(Stored data)
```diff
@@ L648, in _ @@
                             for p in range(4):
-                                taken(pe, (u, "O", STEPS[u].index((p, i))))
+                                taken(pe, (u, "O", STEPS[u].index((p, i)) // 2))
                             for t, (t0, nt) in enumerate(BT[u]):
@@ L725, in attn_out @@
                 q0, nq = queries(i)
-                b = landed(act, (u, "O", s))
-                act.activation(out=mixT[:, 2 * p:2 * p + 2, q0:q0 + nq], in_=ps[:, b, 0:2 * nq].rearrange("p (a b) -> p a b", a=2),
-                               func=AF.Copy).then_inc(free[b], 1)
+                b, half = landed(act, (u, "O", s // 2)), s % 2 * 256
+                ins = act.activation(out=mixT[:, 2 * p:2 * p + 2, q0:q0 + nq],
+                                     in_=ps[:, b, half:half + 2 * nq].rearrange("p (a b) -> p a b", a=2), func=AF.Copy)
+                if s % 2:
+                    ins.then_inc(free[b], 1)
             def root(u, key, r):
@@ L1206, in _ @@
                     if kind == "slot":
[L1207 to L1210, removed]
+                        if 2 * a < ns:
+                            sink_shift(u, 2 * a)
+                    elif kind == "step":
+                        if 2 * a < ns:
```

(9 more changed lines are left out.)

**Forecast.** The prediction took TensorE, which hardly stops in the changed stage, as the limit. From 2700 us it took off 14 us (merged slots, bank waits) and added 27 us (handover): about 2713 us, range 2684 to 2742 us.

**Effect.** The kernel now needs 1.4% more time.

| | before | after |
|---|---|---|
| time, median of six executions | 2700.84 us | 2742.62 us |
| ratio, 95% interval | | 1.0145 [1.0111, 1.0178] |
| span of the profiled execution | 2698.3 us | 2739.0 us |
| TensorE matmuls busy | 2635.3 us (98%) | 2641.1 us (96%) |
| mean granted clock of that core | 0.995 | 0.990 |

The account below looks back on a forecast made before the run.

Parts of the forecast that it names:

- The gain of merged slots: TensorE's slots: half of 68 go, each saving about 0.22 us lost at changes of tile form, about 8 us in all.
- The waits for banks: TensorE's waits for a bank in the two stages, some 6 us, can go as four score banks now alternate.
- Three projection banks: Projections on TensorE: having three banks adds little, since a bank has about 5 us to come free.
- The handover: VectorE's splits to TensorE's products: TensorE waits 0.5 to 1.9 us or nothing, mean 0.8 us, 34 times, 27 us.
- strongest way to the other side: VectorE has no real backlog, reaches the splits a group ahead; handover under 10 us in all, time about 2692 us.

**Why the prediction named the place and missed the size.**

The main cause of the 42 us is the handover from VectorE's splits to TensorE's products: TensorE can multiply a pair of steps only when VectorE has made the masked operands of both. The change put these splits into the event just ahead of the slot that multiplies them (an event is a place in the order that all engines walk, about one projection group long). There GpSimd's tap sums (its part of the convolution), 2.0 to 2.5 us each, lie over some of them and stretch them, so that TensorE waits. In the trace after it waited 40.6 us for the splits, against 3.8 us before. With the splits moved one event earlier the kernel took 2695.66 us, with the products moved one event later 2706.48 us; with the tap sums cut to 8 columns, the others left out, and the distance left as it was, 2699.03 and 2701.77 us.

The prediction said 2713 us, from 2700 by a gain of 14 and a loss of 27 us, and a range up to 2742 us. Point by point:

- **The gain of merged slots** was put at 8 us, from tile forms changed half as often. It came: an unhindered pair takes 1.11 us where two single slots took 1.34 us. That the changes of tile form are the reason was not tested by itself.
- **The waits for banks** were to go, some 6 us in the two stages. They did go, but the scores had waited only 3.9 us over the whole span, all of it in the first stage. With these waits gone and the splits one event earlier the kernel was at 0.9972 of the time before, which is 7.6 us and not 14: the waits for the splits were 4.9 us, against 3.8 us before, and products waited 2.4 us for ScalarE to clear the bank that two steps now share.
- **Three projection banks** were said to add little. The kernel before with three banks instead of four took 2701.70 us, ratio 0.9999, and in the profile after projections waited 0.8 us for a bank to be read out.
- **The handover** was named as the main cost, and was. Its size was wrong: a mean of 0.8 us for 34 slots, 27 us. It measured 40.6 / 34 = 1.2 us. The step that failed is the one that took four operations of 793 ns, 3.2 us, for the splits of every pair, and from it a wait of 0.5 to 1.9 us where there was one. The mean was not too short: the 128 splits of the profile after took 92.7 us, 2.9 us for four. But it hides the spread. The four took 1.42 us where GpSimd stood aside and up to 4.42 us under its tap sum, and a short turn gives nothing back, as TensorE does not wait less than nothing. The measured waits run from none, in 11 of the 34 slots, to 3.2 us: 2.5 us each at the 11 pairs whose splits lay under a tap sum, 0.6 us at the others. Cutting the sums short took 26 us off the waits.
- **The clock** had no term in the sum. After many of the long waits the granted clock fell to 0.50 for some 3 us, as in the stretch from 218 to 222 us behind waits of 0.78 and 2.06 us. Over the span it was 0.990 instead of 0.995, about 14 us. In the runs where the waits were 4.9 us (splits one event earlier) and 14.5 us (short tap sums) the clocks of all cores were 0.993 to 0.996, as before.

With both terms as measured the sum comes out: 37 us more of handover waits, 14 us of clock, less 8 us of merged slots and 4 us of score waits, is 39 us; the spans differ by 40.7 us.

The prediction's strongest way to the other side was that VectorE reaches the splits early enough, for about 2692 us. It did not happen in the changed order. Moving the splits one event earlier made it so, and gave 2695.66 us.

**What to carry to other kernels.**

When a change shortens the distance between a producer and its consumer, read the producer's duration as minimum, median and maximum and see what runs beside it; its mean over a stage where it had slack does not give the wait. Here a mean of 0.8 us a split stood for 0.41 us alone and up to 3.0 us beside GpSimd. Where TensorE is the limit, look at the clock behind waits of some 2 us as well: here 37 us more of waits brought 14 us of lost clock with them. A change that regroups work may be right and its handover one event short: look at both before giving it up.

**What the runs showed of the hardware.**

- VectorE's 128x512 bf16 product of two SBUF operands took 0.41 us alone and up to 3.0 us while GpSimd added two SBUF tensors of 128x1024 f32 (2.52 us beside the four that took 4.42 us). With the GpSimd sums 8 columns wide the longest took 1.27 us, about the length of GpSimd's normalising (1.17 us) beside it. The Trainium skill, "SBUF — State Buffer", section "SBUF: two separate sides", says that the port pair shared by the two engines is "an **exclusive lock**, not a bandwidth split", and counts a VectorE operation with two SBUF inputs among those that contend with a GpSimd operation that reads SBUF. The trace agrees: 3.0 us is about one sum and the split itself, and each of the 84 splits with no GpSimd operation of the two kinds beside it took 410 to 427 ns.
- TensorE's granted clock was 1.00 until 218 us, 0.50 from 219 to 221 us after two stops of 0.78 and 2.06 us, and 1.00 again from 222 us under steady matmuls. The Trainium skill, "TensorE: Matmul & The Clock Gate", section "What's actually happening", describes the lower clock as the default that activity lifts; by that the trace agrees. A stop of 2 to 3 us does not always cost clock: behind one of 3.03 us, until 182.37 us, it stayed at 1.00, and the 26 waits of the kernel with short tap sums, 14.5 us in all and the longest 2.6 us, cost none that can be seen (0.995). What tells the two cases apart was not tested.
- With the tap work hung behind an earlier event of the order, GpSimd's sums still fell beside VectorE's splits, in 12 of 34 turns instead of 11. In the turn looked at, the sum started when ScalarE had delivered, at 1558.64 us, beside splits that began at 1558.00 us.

**EXERCISE GOAL**
The entries above are to be retyped exactly, with nothing left out.

**FINISHED TASK**
```diff
@@ L648, in _ @@
                             for p in range(4):
-                                taken(pe, (u, "O", STEPS[u].index((p, i))))
+                                taken(pe, (u, "O", STEPS[u].index((p, i)) // 2))
                             for t, (t0, nt) in enumerate(BT[u]):
@@ L725, in attn_out @@
                 q0, nq = queries(i)
-                b = landed(act, (u, "O", s))
-                act.activation(out=mixT[:, 2 * p:2 * p + 2, q0:q0 + nq], in_=ps[:, b, 0:2 * nq].rearrange("p (a b) -> p a b", a=2),
-                               func=AF.Copy).then_inc(free[b], 1)
+                b, half = landed(act, (u, "O", s // 2)), s % 2 * 256
+                ins = act.activation(out=mixT[:, 2 * p:2 * p + 2, q0:q0 + nq],
+                                     in_=ps[:, b, half:half + 2 * nq].rearrange("p (a b) -> p a b", a=2), func=AF.Copy)
+                if s % 2:
+                    ins.then_inc(free[b], 1)
             def root(u, key, r):
@@ L1206, in _ @@
                     if kind == "slot":
[L1207 to L1210, removed]
+                        if 2 * a < ns:
+                            sink_shift(u, 2 * a)
+                    elif kind == "step":
+                        if 2 * a < ns:
```

(9 more changed lines are left out.)

**Forecast.** The prediction took TensorE, which hardly stops in the changed stage, as the limit. From 2700 us it took off 14 us (merged slots, bank waits) and added 27 us (handover): about 2713 us, range 2684 to 2742 us.

**Effect.** The kernel now needs 1.4% more time.

| | before | after |
|---|---|---|
| time, median of six executions | 2700.84 us | 2742.62 us |
| ratio, 95% interval | | 1.0145 [1.0111, 1.0178] |
| span of the profiled execution | 2698.3 us | 2739.0 us |
| TensorE matmuls busy | 2635.3 us (98%) | 2641.1 us (96%) |
| mean granted clock of that core | 0.995 | 0.990 |

The account below looks back on a forecast made before the run.

Parts of the forecast that it names:

- The gain of merged slots: TensorE's slots: half of 68 go, each saving about 0.22 us lost at changes of tile form, about 8 us in all.
- The waits for banks: TensorE's waits for a bank in the two stages, some 6 us, can go as four score banks now alternate.
- Three projection banks: Projections on TensorE: having three banks adds little, since a bank has about 5 us to come free.
- The handover: VectorE's splits to TensorE's products: TensorE waits 0.5 to 1.9 us or nothing, mean 0.8 us, 34 times, 27 us.
- strongest way to the other side: VectorE has no real backlog, reaches the splits a group ahead; handover under 10 us in all, time about 2692 us.

**Why the prediction named the place and missed the size.**

The main cause of the 42 us is the handover from VectorE's splits to TensorE's products: TensorE can multiply a pair of steps only when VectorE has made the masked operands of both. The change put these splits into the event just ahead of the slot that multiplies them (an event is a place in the order that all engines walk, about one projection group long). There GpSimd's tap sums (its part of the convolution), 2.0 to 2.5 us each, lie over some of them and stretch them, so that TensorE waits. In the trace after it waited 40.6 us for the splits, against 3.8 us before. With the splits moved one event earlier the kernel took 2695.66 us, with the products moved one event later 2706.48 us; with the tap sums cut to 8 columns, the others left out, and the distance left as it was, 2699.03 and 2701.77 us.

The prediction said 2713 us, from 2700 by a gain of 14 and a loss of 27 us, and a range up to 2742 us. Point by point:

- **The gain of merged slots** was put at 8 us, from tile forms changed half as often. It came: an unhindered pair takes 1.11 us where two single slots took 1.34 us. That the changes of tile form are the reason was not tested by itself.
- **The waits for banks** were to go, some 6 us in the two stages. They did go, but the scores had waited only 3.9 us over the whole span, all of it in the first stage. With these waits gone and the splits one event earlier the kernel was at 0.9972 of the time before, which is 7.6 us and not 14: the waits for the splits were 4.9 us, against 3.8 us before, and products waited 2.4 us for ScalarE to clear the bank that two steps now share.
- **Three projection banks** were said to add little. The kernel before with three banks instead of four took 2701.70 us, ratio 0.9999, and in the profile after projections waited 0.8 us for a bank to be read out.
- **The handover** was named as the main cost, and was. Its size was wrong: a mean of 0.8 us for 34 slots, 27 us. It measured 40.6 / 34 = 1.2 us. The step that failed is the one that took four operations of 793 ns, 3.2 us, for the splits of every pair, and from it a wait of 0.5 to 1.9 us where there was one. The mean was not too short: the 128 splits of the profile after took 92.7 us, 2.9 us for four. But it hides the spread. The four took 1.42 us where GpSimd stood aside and up to 4.42 us under its tap sum, and a short turn gives nothing back, as TensorE does not wait less than nothing. The measured waits run from none, in 11 of the 34 slots, to 3.2 us: 2.5 us each at the 11 pairs whose splits lay under a tap sum, 0.6 us at the others. Cutting the sums short took 26 us off the waits.
- **The clock** had no term in the sum. After many of the long waits the granted clock fell to 0.50 for some 3 us, as in the stretch from 218 to 222 us behind waits of 0.78 and 2.06 us. Over the span it was 0.990 instead of 0.995, about 14 us. In the runs where the waits were 4.9 us (splits one event earlier) and 14.5 us (short tap sums) the clocks of all cores were 0.993 to 0.996, as before.

With both terms as measured the sum comes out: 37 us more of handover waits, 14 us of clock, less 8 us of merged slots and 4 us of score waits, is 39 us; the spans differ by 40.7 us.

The prediction's strongest way to the other side was that VectorE reaches the splits early enough, for about 2692 us. It did not happen in the changed order. Moving the splits one event earlier made it so, and gave 2695.66 us.

**What to carry to other kernels.**

When a change shortens the distance between a producer and its consumer, read the producer's duration as minimum, median and maximum and see what runs beside it; its mean over a stage where it had slack does not give the wait. Here a mean of 0.8 us a split stood for 0.41 us alone and up to 3.0 us beside GpSimd. Where TensorE is the limit, look at the clock behind waits of some 2 us as well: here 37 us more of waits brought 14 us of lost clock with them. A change that regroups work may be right and its handover one event short: look at both before giving it up.

**What the runs showed of the hardware.**

- VectorE's 128x512 bf16 product of two SBUF operands took 0.41 us alone and up to 3.0 us while GpSimd added two SBUF tensors of 128x1024 f32 (2.52 us beside the four that took 4.42 us). With the GpSimd sums 8 columns wide the longest took 1.27 us, about the length of GpSimd's normalising (1.17 us) beside it. The Trainium skill, "SBUF — State Buffer", section "SBUF: two separate sides", says that the port pair shared by the two engines is "an **exclusive lock**, not a bandwidth split", and counts a VectorE operation with two SBUF inputs among those that contend with a GpSimd operation that reads SBUF. The trace agrees: 3.0 us is about one sum and the split itself, and each of the 84 splits with no GpSimd operation of the two kinds beside it took 410 to 427 ns.
- TensorE's granted clock was 1.00 until 218 us, 0.50 from 219 to 221 us after two stops of 0.78 and 2.06 us, and 1.00 again from 222 us under steady matmuls. The Trainium skill, "TensorE: Matmul & The Clock Gate", section "What's actually happening", describes the lower clock as the default that activity lifts; by that the trace agrees. A stop of 2 to 3 us does not always cost clock: behind one of 3.03 us, until 182.37 us, it stayed at 1.00, and the 26 waits of the kernel with short tap sums, 14.5 us in all and the longest 2.6 us, cost none that can be seen (0.995). What tells the two cases apart was not tested.
- With the tap work hung behind an earlier event of the order, GpSimd's sums still fell beside VectorE's splits, in 12 of 34 turns instead of 11. In the turn looked at, the sum started when ScalarE had delivered, at 1558.64 us, beside splits that began at 1558.00 us.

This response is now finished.